** Input material follows **

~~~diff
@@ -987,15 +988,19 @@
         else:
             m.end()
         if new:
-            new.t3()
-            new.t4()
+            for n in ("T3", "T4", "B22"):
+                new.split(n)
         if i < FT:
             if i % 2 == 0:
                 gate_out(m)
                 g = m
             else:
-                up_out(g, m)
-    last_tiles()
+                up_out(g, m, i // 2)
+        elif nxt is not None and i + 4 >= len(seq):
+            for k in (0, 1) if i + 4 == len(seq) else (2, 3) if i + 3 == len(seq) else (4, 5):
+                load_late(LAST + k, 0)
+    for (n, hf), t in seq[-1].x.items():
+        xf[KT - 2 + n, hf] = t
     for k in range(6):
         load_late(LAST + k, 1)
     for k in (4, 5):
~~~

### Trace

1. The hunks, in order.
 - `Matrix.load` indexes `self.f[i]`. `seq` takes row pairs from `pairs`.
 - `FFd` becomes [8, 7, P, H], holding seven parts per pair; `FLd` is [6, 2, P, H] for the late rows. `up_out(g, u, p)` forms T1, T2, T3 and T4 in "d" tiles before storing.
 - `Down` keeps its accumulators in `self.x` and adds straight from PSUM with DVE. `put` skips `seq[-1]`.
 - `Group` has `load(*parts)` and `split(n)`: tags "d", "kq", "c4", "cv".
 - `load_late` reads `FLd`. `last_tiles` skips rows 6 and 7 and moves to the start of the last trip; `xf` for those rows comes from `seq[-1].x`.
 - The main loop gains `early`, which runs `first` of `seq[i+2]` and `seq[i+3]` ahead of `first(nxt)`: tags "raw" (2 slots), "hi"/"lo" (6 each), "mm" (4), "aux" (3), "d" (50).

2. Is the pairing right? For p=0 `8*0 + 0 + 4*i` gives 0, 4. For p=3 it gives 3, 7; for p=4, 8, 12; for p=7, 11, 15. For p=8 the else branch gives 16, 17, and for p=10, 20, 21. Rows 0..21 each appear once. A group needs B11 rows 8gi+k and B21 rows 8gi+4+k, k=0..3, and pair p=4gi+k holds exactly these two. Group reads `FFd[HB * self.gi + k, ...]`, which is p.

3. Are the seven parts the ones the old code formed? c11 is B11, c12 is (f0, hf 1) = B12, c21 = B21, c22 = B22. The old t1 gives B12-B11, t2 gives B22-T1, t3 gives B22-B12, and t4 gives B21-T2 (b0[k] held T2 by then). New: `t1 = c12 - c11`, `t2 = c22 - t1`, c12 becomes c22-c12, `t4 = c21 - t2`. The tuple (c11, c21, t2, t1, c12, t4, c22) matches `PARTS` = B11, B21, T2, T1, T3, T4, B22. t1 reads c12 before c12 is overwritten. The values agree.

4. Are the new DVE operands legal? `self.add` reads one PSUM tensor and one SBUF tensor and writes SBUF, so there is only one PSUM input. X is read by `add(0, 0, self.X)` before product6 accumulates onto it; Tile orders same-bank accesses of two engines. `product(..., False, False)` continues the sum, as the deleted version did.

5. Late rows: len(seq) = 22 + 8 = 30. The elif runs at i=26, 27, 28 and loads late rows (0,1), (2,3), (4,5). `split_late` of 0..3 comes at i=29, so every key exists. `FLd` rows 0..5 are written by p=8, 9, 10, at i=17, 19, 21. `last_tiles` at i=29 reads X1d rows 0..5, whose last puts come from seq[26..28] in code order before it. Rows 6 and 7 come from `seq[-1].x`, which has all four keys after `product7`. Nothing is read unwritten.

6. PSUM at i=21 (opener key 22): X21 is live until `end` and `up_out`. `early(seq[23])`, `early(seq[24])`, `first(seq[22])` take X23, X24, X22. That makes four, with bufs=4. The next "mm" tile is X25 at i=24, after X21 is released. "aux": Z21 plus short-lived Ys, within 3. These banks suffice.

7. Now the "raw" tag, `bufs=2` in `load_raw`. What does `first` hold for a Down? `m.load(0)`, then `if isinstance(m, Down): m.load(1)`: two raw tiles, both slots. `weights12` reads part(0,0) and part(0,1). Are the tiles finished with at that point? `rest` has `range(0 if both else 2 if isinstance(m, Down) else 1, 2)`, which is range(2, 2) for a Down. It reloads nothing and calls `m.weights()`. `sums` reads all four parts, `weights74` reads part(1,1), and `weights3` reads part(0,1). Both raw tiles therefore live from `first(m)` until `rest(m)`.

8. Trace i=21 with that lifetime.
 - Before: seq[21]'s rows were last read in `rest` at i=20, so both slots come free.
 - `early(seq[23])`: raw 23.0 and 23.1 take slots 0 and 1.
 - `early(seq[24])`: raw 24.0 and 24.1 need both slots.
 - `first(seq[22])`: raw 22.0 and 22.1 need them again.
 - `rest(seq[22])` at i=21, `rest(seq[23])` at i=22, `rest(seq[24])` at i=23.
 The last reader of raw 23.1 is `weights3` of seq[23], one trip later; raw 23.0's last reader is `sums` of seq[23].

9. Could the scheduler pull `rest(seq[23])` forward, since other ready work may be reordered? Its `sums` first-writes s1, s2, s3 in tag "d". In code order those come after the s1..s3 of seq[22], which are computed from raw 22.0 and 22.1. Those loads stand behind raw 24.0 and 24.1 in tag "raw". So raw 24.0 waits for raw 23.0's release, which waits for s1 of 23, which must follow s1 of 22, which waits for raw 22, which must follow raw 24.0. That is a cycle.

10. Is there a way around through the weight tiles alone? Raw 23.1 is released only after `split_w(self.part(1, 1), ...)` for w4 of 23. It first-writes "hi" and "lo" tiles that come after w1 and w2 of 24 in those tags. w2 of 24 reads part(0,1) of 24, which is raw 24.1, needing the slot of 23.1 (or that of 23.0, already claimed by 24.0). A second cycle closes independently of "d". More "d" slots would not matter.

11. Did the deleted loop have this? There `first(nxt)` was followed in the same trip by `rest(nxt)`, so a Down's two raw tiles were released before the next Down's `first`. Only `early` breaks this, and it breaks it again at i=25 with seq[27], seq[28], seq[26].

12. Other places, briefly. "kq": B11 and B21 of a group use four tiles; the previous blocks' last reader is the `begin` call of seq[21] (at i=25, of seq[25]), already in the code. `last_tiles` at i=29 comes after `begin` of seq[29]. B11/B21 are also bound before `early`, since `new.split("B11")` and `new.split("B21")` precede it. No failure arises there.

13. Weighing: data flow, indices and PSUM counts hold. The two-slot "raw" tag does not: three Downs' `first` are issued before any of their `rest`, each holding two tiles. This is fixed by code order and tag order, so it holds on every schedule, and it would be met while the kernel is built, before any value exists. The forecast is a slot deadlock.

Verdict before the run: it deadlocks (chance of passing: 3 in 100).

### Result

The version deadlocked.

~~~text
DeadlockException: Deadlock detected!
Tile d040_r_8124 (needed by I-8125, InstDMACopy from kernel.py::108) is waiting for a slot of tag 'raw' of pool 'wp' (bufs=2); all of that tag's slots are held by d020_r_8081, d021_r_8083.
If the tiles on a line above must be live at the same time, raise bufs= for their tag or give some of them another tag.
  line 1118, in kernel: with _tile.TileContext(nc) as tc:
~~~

** End of Input material **

Exercise brief:
Print again each line of the listing above, exactly as it appears.

Solved exercise:
~~~diff
@@ -987,15 +988,19 @@
         else:
             m.end()
         if new:
-            new.t3()
-            new.t4()
+            for n in ("T3", "T4", "B22"):
+                new.split(n)
         if i < FT:
             if i % 2 == 0:
                 gate_out(m)
                 g = m
             else:
-                up_out(g, m)
-    last_tiles()
+                up_out(g, m, i // 2)
+        elif nxt is not None and i + 4 >= len(seq):
+            for k in (0, 1) if i + 4 == len(seq) else (2, 3) if i + 3 == len(seq) else (4, 5):
+                load_late(LAST + k, 0)
+    for (n, hf), t in seq[-1].x.items():
+        xf[KT - 2 + n, hf] = t
     for k in range(6):
         load_late(LAST + k, 1)
     for k in (4, 5):
~~~

### Trace

1. The hunks, in order.
 - `Matrix.load` indexes `self.f[i]`. `seq` takes row pairs from `pairs`.
 - `FFd` becomes [8, 7, P, H], holding seven parts per pair; `FLd` is [6, 2, P, H] for the late rows. `up_out(g, u, p)` forms T1, T2, T3 and T4 in "d" tiles before storing.
 - `Down` keeps its accumulators in `self.x` and adds straight from PSUM with DVE. `put` skips `seq[-1]`.
 - `Group` has `load(*parts)` and `split(n)`: tags "d", "kq", "c4", "cv".
 - `load_late` reads `FLd`. `last_tiles` skips rows 6 and 7 and moves to the start of the last trip; `xf` for those rows comes from `seq[-1].x`.
 - The main loop gains `early`, which runs `first` of `seq[i+2]` and `seq[i+3]` ahead of `first(nxt)`: tags "raw" (2 slots), "hi"/"lo" (6 each), "mm" (4), "aux" (3), "d" (50).

2. Is the pairing right? For p=0 `8*0 + 0 + 4*i` gives 0, 4. For p=3 it gives 3, 7; for p=4, 8, 12; for p=7, 11, 15. For p=8 the else branch gives 16, 17, and for p=10, 20, 21. Rows 0..21 each appear once. A group needs B11 rows 8gi+k and B21 rows 8gi+4+k, k=0..3, and pair p=4gi+k holds exactly these two. Group reads `FFd[HB * self.gi + k, ...]`, which is p.

3. Are the seven parts the ones the old code formed? c11 is B11, c12 is (f0, hf 1) = B12, c21 = B21, c22 = B22. The old t1 gives B12-B11, t2 gives B22-T1, t3 gives B22-B12, and t4 gives B21-T2 (b0[k] held T2 by then). New: `t1 = c12 - c11`, `t2 = c22 - t1`, c12 becomes c22-c12, `t4 = c21 - t2`. The tuple (c11, c21, t2, t1, c12, t4, c22) matches `PARTS` = B11, B21, T2, T1, T3, T4, B22. t1 reads c12 before c12 is overwritten. The values agree.

4. Are the new DVE operands legal? `self.add` reads one PSUM tensor and one SBUF tensor and writes SBUF, so there is only one PSUM input. X is read by `add(0, 0, self.X)` before product6 accumulates onto it; Tile orders same-bank accesses of two engines. `product(..., False, False)` continues the sum, as the deleted version did.

5. Late rows: len(seq) = 22 + 8 = 30. The elif runs at i=26, 27, 28 and loads late rows (0,1), (2,3), (4,5). `split_late` of 0..3 comes at i=29, so every key exists. `FLd` rows 0..5 are written by p=8, 9, 10, at i=17, 19, 21. `last_tiles` at i=29 reads X1d rows 0..5, whose last puts come from seq[26..28] in code order before it. Rows 6 and 7 come from `seq[-1].x`, which has all four keys after `product7`. Nothing is read unwritten.

6. PSUM at i=21 (opener key 22): X21 is live until `end` and `up_out`. `early(seq[23])`, `early(seq[24])`, `first(seq[22])` take X23, X24, X22. That makes four, with bufs=4. The next "mm" tile is X25 at i=24, after X21 is released. "aux": Z21 plus short-lived Ys, within 3. These banks suffice.

7. Now the "raw" tag, `bufs=2` in `load_raw`. What does `first` hold for a Down? `m.load(0)`, then `if isinstance(m, Down): m.load(1)`: two raw tiles, both slots. `weights12` reads part(0,0) and part(0,1). Are the tiles finished with at that point? `rest` has `range(0 if both else 2 if isinstance(m, Down) else 1, 2)`, which is range(2, 2) for a Down. It reloads nothing and calls `m.weights()`. `sums` reads all four parts, `weights74` reads part(1,1), and `weights3` reads part(0,1). Both raw tiles therefore live from `first(m)` until `rest(m)`.

8. Trace i=21 with that lifetime.
 - Before: seq[21]'s rows were last read in `rest` at i=20, so both slots come free.
 - `early(seq[23])`: raw 23.0 and 23.1 take slots 0 and 1.
 - `early(seq[24])`: raw 24.0 and 24.1 need both slots.
 - `first(seq[22])`: raw 22.0 and 22.1 need them again.
 - `rest(seq[22])` at i=21, `rest(seq[23])` at i=22, `rest(seq[24])` at i=23.
 The last reader of raw 23.1 is `weights3` of seq[23], one trip later; raw 23.0's last reader is `sums` of seq[23].

9. Could the scheduler pull `rest(seq[23])` forward, since other ready work may be reordered? Its `sums` first-writes s1, s2, s3 in tag "d". In code order those come after the s1..s3 of seq[22], which are computed from raw 22.0 and 22.1. Those loads stand behind raw 24.0 and 24.1 in tag "raw". So raw 24.0 waits for raw 23.0's release, which waits for s1 of 23, which must follow s1 of 22, which waits for raw 22, which must follow raw 24.0. That is a cycle.

10. Is there a way around through the weight tiles alone? Raw 23.1 is released only after `split_w(self.part(1, 1), ...)` for w4 of 23. It first-writes "hi" and "lo" tiles that come after w1 and w2 of 24 in those tags. w2 of 24 reads part(0,1) of 24, which is raw 24.1, needing the slot of 23.1 (or that of 23.0, already claimed by 24.0). A second cycle closes independently of "d". More "d" slots would not matter.

11. Did the deleted loop have this? There `first(nxt)` was followed in the same trip by `rest(nxt)`, so a Down's two raw tiles were released before the next Down's `first`. Only `early` breaks this, and it breaks it again at i=25 with seq[27], seq[28], seq[26].

12. Other places, briefly. "kq": B11 and B21 of a group use four tiles; the previous blocks' last reader is the `begin` call of seq[21] (at i=25, of seq[25]), already in the code. `last_tiles` at i=29 comes after `begin` of seq[29]. B11/B21 are also bound before `early`, since `new.split("B11")` and `new.split("B21")` precede it. No failure arises there.

13. Weighing: data flow, indices and PSUM counts hold. The two-slot "raw" tag does not: three Downs' `first` are issued before any of their `rest`, each holding two tiles. This is fixed by code order and tag order, so it holds on every schedule, and it would be met while the kernel is built, before any value exists. The forecast is a slot deadlock.

Verdict before the run: it deadlocks (chance of passing: 3 in 100).

### Result

The version deadlocked.

~~~text
DeadlockException: Deadlock detected!
Tile d040_r_8124 (needed by I-8125, InstDMACopy from kernel.py::108) is waiting for a slot of tag 'raw' of pool 'wp' (bufs=2); all of that tag's slots are held by d020_r_8081, d021_r_8083.
If the tiles on a line above must be live at the same time, raise bufs= for their tag or give some of them another tag.
  line 1118, in kernel: with _tile.TileContext(nc) as tc:
~~~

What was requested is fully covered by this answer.